What is needed:
Once you reach the line containing "- PE: route_x" in the entries below, write out that line and each one after it down to the line containing "- DVE: xT_lo", exactly and with nothing added.

Information provided:
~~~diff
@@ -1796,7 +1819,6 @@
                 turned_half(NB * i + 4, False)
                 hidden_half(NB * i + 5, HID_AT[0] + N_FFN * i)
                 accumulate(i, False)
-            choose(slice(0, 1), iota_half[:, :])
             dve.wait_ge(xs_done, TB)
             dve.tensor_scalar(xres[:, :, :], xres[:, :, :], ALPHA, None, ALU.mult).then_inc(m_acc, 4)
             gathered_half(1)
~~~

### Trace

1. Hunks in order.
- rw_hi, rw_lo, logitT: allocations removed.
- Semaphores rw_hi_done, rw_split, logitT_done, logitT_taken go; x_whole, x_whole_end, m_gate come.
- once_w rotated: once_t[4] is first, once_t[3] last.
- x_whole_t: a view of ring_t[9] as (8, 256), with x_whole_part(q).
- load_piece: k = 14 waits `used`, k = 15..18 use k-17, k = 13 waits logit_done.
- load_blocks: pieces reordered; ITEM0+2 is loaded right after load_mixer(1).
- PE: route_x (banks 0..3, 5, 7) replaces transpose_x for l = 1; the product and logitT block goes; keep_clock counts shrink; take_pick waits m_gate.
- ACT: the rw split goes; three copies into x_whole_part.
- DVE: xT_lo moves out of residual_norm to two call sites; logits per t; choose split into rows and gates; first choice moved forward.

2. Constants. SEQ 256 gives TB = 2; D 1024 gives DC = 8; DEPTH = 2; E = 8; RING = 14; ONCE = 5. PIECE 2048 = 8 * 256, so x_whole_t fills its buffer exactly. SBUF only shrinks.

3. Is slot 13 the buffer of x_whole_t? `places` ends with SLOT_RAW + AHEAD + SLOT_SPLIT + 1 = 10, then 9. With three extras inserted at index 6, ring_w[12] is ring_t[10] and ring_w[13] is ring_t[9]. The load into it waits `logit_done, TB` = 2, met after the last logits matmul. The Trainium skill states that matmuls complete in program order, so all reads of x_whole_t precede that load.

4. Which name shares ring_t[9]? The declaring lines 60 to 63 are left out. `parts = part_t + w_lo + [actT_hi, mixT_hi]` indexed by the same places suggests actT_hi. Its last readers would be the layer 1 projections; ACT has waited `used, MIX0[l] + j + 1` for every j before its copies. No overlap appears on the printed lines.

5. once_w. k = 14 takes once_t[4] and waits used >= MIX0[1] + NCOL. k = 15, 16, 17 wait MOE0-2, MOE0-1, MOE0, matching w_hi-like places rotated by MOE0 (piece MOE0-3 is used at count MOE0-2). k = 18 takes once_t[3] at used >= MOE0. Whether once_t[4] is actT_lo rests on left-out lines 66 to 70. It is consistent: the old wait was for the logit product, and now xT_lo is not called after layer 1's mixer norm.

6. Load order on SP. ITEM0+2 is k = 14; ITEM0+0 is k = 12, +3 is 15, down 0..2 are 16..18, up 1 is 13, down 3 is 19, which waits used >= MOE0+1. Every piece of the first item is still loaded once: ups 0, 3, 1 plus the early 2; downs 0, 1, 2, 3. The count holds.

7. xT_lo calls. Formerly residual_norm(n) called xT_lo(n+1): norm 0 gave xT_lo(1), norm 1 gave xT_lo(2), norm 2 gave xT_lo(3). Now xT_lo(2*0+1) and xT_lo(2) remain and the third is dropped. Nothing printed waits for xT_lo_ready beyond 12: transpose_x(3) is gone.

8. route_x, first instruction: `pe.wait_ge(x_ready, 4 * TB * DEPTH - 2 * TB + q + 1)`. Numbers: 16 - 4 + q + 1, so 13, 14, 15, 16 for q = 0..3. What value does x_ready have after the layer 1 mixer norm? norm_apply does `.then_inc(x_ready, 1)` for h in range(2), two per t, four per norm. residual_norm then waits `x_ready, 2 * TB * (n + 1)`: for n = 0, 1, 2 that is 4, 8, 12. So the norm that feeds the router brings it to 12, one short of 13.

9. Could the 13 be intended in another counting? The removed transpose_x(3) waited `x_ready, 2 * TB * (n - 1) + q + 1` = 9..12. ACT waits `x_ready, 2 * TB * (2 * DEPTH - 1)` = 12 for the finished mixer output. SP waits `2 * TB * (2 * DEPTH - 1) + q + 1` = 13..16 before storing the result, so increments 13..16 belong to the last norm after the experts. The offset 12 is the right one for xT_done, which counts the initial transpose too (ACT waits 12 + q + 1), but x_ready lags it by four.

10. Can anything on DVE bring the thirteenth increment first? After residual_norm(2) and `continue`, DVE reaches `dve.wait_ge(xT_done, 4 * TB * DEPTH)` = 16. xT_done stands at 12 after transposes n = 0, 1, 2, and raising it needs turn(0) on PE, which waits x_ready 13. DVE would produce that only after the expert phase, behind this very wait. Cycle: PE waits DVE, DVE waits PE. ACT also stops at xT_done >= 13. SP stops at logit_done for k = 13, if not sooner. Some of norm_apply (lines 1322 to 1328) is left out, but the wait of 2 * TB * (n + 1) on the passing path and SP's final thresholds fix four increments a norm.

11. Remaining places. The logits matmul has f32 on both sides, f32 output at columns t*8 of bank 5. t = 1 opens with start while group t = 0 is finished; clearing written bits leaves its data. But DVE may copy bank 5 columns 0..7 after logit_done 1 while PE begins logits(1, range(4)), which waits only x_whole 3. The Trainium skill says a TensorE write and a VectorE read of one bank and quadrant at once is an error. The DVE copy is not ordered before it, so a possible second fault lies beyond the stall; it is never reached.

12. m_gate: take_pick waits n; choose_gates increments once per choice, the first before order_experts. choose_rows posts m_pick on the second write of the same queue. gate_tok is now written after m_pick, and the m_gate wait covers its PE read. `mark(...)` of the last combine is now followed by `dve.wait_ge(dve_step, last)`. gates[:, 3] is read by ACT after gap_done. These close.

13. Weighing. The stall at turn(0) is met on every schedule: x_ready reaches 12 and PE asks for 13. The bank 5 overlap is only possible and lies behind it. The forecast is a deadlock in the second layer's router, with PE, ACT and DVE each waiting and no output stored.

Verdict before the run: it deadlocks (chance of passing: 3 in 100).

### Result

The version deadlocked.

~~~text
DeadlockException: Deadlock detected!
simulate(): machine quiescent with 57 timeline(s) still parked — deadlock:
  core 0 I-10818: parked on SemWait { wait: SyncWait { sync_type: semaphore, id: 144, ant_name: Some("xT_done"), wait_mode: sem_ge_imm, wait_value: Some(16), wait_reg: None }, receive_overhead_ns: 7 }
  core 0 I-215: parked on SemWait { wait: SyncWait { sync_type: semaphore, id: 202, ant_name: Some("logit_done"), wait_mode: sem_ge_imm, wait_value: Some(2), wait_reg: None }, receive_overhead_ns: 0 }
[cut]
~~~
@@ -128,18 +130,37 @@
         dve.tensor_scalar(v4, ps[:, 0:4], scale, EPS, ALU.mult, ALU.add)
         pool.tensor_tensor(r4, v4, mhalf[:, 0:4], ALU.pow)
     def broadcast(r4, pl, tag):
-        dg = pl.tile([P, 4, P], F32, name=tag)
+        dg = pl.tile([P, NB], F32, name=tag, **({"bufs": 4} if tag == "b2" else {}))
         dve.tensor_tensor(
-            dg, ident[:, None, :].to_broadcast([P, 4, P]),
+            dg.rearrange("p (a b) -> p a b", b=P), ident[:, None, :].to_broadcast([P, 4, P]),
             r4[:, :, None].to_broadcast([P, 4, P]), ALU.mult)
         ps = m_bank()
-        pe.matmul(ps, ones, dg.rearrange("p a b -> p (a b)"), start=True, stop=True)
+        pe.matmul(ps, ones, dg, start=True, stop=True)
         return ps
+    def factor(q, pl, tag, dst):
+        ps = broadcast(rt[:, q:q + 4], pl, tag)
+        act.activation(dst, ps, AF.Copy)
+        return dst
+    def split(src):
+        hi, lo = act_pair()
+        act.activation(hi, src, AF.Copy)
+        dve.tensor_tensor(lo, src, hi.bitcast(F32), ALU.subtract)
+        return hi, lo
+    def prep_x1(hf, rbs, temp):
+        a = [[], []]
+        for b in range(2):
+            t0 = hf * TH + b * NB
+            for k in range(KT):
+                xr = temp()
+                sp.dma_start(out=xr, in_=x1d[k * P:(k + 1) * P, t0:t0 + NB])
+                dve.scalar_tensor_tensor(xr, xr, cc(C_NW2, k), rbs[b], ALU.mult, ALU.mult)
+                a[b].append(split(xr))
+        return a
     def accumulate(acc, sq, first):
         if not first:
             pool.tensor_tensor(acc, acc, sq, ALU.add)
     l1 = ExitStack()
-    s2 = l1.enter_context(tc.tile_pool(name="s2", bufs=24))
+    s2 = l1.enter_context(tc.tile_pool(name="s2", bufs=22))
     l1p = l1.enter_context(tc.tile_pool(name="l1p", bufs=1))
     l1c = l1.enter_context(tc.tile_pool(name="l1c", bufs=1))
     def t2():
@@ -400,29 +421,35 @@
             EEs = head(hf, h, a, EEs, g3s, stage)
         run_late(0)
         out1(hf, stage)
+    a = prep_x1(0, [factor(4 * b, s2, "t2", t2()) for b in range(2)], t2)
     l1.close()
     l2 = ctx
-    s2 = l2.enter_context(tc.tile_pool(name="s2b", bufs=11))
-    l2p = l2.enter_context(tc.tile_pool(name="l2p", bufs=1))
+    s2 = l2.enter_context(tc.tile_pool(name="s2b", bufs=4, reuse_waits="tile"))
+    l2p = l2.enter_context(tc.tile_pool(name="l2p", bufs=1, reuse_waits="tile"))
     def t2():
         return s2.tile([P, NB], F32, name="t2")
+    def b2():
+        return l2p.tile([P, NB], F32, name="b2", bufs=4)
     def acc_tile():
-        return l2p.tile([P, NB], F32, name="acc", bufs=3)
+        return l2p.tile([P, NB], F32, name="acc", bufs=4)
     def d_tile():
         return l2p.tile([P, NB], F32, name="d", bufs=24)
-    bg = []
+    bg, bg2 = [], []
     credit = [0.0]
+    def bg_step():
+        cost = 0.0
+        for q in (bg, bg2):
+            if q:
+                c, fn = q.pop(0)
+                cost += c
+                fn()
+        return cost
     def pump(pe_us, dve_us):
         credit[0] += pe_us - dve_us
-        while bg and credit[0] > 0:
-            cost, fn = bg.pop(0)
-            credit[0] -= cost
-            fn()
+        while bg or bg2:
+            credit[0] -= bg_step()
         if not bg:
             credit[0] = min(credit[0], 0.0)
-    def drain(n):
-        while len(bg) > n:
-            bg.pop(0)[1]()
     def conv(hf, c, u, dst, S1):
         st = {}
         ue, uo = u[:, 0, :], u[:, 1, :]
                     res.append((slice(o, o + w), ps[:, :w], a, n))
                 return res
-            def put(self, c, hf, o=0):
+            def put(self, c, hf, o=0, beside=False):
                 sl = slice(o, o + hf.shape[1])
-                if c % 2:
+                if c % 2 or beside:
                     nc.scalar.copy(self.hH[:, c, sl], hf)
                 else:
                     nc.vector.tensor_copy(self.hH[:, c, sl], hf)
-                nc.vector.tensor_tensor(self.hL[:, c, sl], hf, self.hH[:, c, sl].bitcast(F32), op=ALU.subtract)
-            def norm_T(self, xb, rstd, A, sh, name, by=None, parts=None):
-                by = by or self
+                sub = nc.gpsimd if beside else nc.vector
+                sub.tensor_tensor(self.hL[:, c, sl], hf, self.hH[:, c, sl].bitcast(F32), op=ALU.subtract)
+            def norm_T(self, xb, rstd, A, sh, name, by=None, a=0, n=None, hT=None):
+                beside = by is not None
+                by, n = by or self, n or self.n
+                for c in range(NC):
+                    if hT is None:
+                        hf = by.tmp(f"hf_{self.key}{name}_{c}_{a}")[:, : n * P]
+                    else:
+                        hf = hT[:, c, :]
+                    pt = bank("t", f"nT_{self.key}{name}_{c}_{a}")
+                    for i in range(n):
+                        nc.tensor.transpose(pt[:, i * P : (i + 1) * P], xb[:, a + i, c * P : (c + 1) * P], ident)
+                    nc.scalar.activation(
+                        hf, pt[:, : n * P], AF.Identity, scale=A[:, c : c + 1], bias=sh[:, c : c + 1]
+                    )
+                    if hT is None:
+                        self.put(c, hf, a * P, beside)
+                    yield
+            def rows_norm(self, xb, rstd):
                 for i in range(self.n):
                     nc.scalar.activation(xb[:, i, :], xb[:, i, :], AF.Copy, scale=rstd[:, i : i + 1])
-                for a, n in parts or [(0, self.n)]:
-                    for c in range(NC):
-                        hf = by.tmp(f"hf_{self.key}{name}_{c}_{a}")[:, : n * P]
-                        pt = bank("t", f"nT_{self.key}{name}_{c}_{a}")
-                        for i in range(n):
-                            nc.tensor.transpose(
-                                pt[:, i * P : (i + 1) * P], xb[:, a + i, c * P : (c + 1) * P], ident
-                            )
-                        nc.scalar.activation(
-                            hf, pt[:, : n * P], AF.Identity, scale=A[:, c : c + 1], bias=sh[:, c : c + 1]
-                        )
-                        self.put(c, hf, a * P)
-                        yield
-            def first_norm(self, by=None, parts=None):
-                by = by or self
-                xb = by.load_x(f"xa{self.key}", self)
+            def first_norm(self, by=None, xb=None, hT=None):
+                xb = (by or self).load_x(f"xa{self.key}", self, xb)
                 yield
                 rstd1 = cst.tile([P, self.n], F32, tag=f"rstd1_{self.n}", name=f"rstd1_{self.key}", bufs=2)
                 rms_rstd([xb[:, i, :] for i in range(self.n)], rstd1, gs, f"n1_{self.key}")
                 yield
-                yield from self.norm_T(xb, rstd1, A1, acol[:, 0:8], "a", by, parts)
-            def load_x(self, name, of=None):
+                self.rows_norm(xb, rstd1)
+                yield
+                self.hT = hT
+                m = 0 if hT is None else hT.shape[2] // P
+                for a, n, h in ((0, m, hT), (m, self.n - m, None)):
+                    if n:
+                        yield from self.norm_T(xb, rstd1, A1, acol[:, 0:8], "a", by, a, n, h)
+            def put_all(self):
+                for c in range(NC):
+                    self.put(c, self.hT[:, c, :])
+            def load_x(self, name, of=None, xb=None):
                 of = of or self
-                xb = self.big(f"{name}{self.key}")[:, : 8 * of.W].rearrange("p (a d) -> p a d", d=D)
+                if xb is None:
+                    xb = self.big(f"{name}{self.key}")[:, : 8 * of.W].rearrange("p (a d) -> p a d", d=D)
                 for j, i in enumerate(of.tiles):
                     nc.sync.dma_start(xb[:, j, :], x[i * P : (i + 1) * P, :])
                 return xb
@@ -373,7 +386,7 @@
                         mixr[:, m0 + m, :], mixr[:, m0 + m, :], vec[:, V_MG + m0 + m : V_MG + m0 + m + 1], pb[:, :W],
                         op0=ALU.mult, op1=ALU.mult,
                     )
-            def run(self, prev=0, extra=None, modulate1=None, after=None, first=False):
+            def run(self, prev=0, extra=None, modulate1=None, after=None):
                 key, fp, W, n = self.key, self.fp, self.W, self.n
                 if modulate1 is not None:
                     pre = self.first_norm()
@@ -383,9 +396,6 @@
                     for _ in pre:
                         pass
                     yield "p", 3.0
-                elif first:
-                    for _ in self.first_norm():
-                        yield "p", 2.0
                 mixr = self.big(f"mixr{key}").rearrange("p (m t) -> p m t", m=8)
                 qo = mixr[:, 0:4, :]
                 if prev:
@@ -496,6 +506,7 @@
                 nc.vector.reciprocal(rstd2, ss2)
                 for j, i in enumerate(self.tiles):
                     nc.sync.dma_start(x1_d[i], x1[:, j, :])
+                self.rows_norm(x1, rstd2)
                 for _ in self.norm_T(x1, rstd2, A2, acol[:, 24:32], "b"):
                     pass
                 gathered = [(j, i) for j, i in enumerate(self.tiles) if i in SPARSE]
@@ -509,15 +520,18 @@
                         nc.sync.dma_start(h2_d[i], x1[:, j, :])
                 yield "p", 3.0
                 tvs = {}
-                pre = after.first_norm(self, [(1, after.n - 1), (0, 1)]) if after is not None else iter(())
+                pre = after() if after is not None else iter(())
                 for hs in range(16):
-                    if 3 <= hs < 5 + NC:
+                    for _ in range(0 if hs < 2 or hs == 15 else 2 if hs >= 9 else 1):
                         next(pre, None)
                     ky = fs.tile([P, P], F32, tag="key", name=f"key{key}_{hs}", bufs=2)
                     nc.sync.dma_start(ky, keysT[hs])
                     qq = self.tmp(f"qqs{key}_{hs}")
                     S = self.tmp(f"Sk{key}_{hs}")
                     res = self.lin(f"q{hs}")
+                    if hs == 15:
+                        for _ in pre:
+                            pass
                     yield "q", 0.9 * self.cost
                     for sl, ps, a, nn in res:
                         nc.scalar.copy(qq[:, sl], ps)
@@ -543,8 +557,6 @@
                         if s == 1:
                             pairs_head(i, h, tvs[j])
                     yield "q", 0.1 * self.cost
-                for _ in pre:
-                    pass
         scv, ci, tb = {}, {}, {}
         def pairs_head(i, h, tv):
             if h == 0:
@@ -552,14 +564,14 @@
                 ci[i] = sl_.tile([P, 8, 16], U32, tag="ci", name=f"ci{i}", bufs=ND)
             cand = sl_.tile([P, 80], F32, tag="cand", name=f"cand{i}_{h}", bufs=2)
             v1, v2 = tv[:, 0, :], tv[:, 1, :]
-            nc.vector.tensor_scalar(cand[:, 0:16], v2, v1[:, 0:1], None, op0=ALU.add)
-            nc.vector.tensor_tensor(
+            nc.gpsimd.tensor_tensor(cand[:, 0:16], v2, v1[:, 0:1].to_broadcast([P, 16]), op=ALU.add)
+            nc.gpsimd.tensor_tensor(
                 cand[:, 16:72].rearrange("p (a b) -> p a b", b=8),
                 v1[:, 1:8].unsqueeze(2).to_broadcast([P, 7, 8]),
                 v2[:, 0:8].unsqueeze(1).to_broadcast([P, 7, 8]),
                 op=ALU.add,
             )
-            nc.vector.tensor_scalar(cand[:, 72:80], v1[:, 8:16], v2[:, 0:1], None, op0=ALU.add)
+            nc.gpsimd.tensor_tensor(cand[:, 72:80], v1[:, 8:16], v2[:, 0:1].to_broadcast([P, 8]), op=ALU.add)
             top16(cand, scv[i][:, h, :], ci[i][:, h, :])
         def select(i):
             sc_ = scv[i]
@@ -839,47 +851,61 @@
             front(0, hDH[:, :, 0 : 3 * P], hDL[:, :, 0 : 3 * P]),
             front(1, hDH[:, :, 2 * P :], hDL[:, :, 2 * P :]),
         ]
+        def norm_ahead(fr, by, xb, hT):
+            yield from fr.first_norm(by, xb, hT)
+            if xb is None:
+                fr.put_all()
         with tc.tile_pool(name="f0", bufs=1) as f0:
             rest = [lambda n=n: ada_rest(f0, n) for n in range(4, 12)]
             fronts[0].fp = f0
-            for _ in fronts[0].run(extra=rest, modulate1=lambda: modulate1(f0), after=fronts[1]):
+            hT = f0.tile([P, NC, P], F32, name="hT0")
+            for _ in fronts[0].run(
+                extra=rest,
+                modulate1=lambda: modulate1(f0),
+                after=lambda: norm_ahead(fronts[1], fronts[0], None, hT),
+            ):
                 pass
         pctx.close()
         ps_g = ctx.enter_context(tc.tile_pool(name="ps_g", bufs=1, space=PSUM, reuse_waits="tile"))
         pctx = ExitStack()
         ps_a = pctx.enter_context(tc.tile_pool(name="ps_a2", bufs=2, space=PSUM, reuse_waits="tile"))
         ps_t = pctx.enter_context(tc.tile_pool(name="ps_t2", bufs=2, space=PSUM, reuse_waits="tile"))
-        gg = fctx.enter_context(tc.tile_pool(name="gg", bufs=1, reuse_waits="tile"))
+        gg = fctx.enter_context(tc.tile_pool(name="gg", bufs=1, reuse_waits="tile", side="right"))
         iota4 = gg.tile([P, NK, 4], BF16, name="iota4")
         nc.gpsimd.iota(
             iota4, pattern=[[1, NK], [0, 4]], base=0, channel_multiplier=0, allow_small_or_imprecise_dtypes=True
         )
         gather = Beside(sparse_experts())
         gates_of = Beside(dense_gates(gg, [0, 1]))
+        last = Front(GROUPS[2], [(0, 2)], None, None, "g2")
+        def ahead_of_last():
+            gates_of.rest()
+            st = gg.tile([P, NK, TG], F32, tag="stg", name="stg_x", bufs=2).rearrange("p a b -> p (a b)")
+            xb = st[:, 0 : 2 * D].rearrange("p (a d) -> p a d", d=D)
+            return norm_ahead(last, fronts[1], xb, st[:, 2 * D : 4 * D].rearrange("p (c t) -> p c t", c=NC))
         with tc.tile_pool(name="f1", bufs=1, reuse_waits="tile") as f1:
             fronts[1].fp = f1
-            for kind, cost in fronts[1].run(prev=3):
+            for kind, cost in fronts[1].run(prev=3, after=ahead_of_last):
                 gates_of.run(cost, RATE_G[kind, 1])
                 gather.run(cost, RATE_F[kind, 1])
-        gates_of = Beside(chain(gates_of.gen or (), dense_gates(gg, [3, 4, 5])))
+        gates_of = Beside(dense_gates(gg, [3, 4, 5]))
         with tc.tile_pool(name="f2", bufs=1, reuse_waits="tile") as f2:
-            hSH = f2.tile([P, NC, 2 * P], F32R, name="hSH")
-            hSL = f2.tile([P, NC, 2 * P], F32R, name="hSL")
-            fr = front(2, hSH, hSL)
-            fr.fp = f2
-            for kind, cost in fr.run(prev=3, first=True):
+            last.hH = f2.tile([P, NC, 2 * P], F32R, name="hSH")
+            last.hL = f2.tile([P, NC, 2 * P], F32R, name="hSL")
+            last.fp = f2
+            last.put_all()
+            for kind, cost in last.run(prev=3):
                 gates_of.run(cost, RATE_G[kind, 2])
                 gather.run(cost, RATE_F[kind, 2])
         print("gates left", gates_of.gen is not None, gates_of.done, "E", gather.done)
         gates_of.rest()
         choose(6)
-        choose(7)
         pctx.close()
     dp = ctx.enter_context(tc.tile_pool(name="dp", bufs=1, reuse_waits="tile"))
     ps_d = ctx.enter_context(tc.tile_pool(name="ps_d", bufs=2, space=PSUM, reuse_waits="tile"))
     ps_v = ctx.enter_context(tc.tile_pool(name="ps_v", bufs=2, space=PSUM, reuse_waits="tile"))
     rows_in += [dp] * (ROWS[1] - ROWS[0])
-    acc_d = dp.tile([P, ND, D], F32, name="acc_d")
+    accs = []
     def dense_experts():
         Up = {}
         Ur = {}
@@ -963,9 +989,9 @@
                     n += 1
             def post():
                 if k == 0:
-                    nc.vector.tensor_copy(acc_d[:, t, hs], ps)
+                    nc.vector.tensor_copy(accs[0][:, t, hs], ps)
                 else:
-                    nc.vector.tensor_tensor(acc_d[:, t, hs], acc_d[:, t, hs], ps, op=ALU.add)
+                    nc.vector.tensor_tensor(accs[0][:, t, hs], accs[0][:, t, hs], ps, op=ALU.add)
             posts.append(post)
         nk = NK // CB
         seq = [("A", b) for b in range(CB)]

Solved problem:
- PE: route_x (banks 0..3, 5, 7) replaces transpose_x for l = 1; the product and logitT block goes; keep_clock counts shrink; take_pick waits m_gate.
- ACT: the rw split goes; three copies into x_whole_part.
- DVE: xT_lo moves out of residual_norm to two call sites; logits per t; choose split into rows and gates; first choice moved forward.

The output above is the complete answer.